### Task input
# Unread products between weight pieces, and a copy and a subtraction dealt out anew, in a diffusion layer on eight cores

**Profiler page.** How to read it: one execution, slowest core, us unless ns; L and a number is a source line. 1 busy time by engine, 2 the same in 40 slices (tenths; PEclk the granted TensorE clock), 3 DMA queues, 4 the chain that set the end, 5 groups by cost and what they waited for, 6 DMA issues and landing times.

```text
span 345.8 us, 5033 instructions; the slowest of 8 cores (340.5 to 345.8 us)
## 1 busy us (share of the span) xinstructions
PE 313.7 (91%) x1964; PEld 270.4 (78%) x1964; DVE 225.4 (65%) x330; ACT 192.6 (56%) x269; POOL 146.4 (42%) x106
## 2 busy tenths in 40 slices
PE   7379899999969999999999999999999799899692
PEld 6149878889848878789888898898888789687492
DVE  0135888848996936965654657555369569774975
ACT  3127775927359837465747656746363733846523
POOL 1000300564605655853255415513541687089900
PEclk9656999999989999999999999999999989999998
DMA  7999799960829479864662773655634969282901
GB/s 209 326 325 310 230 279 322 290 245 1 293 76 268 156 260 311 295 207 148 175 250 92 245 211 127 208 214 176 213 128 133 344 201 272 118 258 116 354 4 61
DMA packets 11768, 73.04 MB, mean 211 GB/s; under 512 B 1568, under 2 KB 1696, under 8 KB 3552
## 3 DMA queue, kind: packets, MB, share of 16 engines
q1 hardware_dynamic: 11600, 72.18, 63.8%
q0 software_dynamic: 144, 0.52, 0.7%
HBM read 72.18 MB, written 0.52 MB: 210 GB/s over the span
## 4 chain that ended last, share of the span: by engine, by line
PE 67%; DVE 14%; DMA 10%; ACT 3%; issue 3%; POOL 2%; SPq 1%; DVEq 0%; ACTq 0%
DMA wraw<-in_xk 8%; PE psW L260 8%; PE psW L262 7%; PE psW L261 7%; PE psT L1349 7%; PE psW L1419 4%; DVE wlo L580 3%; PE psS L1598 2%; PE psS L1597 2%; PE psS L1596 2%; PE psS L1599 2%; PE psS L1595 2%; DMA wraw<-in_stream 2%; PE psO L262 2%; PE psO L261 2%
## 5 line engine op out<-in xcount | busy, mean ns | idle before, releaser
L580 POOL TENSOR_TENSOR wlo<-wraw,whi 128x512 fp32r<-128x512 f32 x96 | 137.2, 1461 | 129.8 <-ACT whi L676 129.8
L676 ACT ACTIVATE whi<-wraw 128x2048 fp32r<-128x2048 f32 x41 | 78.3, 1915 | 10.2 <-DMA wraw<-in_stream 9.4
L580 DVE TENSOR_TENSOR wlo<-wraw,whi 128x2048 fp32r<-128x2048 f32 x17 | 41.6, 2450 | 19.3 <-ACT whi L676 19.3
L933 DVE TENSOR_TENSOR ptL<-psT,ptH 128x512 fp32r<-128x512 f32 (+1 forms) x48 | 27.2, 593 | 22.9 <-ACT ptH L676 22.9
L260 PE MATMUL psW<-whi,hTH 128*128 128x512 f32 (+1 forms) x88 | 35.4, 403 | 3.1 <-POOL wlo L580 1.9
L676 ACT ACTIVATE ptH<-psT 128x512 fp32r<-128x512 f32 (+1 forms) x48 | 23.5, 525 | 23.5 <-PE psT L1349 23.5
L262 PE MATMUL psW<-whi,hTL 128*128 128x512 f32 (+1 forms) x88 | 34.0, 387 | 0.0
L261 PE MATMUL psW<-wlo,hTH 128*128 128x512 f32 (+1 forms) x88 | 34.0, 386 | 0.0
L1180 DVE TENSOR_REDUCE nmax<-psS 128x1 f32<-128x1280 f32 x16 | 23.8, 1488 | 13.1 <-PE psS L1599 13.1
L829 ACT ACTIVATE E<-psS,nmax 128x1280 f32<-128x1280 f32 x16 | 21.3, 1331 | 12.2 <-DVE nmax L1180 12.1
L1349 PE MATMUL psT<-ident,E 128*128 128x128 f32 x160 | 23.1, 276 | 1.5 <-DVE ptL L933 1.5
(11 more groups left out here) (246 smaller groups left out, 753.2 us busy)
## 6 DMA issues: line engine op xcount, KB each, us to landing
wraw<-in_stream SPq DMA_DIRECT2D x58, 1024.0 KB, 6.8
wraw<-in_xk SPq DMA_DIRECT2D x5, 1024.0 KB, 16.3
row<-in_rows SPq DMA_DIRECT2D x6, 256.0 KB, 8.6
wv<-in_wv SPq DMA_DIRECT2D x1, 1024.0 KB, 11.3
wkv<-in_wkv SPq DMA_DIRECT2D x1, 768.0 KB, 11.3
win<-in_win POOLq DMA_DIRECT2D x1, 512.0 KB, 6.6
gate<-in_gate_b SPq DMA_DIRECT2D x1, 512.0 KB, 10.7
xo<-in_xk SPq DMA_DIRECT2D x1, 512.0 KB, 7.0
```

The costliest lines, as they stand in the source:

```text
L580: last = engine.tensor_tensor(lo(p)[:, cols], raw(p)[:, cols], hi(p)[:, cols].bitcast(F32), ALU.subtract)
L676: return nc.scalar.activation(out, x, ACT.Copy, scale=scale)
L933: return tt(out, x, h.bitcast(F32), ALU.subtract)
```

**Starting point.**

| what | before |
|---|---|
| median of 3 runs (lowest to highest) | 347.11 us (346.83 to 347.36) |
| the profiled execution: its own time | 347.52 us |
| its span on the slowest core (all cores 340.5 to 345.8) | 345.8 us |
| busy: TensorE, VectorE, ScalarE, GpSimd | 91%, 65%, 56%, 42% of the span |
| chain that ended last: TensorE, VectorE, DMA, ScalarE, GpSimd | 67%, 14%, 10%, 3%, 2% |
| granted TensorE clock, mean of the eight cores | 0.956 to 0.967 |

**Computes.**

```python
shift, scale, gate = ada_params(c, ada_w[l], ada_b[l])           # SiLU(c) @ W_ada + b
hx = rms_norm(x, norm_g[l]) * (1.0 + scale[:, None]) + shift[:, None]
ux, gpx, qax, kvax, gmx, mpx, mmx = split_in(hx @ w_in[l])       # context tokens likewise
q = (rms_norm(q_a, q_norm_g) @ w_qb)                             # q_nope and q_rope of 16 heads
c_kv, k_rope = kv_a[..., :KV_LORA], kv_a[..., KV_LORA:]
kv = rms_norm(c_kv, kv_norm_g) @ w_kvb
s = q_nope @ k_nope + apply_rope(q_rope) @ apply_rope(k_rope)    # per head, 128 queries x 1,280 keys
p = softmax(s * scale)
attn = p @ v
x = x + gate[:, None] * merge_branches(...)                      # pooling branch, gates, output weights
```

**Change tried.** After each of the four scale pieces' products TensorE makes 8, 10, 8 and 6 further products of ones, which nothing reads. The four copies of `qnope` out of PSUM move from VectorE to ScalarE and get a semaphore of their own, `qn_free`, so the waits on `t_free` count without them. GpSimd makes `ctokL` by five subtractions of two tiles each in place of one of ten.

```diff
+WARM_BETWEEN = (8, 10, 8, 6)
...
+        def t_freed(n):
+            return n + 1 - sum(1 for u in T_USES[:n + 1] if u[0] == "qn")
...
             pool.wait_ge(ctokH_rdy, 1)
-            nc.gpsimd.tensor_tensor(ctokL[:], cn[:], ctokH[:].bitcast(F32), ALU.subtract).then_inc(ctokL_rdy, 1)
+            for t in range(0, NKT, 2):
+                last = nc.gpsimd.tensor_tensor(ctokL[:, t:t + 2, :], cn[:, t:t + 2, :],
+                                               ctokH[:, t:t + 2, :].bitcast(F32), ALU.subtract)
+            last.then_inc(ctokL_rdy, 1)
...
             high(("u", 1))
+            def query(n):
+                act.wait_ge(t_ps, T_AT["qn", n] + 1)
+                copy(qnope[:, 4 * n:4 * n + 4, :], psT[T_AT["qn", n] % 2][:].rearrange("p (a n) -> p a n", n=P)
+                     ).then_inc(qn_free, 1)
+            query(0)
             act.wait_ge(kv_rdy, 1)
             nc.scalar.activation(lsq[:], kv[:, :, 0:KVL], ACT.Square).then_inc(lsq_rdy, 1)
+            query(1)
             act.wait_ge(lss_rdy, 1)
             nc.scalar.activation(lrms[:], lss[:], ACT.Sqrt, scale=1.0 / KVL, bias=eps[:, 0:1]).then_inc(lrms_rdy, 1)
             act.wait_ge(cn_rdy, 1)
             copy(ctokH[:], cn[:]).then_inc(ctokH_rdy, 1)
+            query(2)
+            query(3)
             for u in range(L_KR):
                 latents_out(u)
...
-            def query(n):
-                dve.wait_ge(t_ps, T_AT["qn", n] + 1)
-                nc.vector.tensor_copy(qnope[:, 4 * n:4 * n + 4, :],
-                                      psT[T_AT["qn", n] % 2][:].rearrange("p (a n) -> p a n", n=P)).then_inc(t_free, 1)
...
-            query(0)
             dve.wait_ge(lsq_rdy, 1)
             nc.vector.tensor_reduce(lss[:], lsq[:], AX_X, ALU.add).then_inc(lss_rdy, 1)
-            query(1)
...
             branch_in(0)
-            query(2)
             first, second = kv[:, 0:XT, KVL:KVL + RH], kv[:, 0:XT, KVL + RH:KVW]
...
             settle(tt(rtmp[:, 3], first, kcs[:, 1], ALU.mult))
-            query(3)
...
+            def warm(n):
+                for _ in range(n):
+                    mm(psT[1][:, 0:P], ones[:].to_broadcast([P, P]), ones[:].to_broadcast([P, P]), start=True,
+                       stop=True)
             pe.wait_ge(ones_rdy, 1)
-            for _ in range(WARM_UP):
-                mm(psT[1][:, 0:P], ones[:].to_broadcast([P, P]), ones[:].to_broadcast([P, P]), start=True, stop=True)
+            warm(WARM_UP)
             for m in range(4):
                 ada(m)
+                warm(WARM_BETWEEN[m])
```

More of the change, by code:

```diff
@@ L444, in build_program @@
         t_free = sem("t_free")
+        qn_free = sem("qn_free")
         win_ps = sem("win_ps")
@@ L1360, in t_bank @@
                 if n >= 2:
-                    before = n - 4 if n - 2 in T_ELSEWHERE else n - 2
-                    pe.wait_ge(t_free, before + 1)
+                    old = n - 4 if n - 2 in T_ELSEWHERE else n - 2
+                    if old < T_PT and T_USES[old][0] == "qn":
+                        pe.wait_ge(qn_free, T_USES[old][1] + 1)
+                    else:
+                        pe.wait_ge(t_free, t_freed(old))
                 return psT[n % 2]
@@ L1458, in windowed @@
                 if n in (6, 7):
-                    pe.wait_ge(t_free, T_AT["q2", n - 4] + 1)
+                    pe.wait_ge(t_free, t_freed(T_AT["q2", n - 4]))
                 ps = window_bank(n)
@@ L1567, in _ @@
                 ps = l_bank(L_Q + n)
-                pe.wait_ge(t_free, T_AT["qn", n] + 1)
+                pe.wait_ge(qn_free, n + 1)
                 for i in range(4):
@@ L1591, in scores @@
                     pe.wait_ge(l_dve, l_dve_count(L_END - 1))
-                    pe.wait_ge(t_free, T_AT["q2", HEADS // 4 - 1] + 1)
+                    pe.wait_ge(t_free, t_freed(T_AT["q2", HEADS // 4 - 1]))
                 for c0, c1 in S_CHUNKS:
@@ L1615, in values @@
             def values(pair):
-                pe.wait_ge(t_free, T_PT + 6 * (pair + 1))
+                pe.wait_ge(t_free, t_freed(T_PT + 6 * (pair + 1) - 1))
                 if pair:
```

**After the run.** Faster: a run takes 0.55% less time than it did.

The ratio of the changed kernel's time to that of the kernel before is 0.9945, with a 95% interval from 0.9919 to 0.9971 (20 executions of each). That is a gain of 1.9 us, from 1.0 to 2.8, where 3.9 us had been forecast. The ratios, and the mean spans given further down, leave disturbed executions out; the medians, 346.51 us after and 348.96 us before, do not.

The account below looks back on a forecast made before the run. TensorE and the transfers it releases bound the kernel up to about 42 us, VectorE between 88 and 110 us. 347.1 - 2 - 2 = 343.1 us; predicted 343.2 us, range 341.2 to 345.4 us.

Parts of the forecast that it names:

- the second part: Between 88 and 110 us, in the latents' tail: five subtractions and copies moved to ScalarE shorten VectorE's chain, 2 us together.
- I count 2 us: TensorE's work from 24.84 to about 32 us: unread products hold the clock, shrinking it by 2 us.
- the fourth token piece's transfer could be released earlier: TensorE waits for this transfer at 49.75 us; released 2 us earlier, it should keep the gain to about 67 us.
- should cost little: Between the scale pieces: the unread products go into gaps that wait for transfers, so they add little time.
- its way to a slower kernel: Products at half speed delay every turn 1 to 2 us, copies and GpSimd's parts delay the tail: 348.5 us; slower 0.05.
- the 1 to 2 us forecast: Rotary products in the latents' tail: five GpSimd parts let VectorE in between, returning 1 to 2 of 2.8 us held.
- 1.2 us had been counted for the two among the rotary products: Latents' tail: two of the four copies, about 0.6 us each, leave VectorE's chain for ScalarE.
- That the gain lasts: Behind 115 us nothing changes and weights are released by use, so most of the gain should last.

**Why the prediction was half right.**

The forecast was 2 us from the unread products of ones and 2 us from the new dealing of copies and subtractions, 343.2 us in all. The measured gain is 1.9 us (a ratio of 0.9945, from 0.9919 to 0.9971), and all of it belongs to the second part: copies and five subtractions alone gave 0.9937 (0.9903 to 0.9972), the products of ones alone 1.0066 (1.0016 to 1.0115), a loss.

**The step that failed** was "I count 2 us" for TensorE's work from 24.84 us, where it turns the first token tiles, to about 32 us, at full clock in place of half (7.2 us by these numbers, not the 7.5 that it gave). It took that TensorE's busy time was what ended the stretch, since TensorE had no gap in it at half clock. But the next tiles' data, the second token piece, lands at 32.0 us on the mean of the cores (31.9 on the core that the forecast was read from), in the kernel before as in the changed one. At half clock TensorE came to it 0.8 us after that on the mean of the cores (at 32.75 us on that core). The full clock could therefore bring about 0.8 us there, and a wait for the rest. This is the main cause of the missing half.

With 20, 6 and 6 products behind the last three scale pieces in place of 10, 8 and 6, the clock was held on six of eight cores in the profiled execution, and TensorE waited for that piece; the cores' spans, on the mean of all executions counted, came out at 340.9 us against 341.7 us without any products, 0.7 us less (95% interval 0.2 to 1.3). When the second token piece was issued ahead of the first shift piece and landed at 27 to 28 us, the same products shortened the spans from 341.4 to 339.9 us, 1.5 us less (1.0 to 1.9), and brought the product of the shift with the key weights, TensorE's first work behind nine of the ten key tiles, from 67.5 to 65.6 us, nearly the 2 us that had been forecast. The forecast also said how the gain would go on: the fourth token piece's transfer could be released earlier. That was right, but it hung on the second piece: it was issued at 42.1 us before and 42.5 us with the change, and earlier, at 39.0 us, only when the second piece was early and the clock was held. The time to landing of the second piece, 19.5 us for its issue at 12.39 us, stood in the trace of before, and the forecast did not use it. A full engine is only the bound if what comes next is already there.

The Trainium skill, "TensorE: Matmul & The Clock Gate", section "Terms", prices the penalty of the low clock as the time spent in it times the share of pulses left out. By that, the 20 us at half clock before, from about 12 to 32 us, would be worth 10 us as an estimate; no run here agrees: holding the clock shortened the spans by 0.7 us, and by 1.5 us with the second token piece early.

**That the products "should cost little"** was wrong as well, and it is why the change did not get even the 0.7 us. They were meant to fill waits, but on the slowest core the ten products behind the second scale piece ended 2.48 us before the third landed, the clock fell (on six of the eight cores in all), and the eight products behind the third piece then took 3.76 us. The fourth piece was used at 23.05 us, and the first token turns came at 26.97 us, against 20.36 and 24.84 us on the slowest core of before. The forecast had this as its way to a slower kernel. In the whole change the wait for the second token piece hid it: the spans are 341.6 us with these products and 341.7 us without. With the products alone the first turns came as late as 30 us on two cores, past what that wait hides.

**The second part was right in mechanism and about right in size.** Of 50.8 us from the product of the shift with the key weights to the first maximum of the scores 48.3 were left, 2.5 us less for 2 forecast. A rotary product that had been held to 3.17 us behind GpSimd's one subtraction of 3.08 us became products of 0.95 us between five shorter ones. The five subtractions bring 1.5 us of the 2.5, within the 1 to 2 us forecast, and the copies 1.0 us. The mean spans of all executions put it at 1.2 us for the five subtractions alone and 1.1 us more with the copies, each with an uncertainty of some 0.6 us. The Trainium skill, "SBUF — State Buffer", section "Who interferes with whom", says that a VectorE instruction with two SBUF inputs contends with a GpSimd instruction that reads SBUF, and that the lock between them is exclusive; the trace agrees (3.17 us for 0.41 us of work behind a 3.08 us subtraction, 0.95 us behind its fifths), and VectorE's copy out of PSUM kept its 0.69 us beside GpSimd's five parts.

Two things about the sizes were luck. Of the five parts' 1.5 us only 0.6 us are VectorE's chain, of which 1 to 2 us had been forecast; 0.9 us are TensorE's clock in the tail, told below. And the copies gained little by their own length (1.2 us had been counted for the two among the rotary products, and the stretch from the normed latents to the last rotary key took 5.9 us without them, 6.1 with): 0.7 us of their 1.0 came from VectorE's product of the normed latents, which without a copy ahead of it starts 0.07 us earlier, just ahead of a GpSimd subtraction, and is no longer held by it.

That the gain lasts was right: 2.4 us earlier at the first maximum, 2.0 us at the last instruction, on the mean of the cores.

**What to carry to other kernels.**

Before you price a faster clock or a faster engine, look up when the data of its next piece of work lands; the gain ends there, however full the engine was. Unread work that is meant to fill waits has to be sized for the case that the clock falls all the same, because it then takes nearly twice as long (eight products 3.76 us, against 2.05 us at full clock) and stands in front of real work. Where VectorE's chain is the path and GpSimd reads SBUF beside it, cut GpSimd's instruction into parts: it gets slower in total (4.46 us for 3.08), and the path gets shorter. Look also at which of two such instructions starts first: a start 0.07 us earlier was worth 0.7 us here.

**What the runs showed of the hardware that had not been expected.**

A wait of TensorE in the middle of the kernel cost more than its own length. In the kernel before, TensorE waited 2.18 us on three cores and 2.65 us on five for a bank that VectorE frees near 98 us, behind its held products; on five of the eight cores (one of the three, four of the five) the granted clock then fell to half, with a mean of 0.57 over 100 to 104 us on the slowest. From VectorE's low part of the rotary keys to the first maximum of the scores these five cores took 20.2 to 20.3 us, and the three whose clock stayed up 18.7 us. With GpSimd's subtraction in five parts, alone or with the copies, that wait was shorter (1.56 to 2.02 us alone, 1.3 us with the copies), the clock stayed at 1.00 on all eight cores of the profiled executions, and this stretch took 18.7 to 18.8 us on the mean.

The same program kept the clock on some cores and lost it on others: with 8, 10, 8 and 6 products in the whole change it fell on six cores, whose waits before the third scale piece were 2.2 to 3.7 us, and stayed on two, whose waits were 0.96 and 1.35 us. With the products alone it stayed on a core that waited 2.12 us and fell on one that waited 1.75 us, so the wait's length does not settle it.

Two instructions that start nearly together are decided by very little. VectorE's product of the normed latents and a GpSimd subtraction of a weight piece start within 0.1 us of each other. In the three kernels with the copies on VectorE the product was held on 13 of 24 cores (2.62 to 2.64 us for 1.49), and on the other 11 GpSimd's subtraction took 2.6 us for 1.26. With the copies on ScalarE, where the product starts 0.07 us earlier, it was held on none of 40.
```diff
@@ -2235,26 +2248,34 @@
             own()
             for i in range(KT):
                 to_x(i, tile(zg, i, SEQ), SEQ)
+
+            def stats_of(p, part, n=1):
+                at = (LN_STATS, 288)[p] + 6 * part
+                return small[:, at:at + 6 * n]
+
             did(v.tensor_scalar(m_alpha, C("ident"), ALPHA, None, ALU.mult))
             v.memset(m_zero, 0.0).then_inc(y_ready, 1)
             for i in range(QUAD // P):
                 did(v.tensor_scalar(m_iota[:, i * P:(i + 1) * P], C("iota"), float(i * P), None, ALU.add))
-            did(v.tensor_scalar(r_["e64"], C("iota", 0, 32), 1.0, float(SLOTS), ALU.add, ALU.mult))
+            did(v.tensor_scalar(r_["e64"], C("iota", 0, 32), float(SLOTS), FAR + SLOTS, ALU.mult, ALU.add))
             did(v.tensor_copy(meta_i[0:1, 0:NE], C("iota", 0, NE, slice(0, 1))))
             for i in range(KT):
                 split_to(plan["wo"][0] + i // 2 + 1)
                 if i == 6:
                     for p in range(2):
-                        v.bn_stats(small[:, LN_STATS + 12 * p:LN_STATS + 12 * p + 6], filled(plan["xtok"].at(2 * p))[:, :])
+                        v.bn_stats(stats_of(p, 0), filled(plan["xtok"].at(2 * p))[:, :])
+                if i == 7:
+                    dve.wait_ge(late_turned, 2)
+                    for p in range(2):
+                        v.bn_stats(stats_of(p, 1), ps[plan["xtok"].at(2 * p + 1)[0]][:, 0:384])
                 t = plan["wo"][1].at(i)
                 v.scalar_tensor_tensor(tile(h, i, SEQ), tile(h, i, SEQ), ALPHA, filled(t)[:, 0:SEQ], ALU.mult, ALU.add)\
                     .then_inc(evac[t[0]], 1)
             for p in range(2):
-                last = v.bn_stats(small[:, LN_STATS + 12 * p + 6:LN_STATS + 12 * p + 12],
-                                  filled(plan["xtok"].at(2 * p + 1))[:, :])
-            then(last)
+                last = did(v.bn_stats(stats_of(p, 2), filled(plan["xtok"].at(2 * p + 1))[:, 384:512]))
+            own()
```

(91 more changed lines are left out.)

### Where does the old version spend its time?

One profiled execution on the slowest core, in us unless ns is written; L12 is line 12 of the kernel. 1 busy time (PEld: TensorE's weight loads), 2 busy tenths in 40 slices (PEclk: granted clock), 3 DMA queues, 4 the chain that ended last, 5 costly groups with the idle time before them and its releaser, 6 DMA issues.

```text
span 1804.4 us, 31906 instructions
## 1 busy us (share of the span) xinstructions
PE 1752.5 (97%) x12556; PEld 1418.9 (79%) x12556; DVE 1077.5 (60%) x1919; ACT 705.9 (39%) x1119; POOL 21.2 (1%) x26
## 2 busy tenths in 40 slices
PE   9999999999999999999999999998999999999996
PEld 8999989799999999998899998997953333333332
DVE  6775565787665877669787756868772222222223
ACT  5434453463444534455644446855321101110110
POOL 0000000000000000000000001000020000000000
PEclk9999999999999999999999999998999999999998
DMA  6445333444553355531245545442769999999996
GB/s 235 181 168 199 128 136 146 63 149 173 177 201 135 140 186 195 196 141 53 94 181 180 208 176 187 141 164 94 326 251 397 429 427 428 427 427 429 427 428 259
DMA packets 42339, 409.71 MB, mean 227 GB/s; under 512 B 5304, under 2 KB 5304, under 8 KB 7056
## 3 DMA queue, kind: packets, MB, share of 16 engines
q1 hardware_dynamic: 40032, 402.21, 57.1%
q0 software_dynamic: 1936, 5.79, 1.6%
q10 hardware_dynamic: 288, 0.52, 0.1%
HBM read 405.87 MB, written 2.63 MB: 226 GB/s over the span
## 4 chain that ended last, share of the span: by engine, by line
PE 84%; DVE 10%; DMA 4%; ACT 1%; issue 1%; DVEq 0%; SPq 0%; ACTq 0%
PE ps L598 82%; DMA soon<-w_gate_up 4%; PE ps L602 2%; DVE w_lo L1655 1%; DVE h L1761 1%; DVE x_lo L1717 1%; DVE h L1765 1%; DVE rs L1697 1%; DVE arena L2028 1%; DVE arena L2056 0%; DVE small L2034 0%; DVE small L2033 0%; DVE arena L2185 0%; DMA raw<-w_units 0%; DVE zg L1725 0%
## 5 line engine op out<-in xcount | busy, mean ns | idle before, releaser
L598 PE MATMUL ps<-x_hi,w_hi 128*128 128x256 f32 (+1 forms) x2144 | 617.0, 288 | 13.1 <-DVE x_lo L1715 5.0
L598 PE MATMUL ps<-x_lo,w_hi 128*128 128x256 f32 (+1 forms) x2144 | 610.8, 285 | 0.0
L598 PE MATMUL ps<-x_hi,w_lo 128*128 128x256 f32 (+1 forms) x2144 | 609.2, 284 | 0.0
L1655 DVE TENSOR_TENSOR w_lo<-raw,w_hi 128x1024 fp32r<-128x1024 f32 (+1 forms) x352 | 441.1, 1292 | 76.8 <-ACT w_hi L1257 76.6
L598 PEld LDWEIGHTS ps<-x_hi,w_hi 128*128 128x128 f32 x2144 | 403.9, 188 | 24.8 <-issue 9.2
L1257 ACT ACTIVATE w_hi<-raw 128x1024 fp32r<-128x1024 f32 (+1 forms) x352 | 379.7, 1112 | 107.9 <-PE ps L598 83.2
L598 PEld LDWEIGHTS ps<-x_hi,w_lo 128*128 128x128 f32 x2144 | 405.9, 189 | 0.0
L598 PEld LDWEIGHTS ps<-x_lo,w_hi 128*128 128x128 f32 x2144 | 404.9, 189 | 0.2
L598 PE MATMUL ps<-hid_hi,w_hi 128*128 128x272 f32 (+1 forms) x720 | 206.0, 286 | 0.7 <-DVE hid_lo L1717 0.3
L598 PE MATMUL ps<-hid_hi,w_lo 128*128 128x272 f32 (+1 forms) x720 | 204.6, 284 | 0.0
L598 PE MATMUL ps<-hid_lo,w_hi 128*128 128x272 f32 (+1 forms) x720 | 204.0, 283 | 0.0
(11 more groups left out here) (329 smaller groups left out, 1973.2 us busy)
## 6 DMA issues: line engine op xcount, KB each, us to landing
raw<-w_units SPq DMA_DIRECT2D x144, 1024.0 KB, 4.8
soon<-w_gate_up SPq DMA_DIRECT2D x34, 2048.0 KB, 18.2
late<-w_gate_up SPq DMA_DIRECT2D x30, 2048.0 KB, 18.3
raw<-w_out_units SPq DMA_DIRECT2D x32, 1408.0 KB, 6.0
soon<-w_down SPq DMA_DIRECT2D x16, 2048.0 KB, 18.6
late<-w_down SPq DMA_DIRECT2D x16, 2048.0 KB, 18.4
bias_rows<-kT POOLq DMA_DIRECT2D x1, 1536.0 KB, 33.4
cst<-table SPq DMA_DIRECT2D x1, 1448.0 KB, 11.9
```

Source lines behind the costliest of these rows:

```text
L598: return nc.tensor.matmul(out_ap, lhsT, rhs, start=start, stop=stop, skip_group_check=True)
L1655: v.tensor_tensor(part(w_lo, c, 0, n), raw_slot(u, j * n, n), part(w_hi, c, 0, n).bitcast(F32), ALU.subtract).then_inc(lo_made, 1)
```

### Instructions for the task
Could you copy every line in the records that holds "DVEq"?

### Exercise solution
PE 67%; DVE 14%; DMA 10%; ACT 3%; issue 3%; POOL 2%; SPq 1%; DVEq 0%; ACTq 0%
PE 84%; DVE 10%; DMA 4%; ACT 1%; issue 1%; DVEq 0%; SPq 0%; ACTq 0%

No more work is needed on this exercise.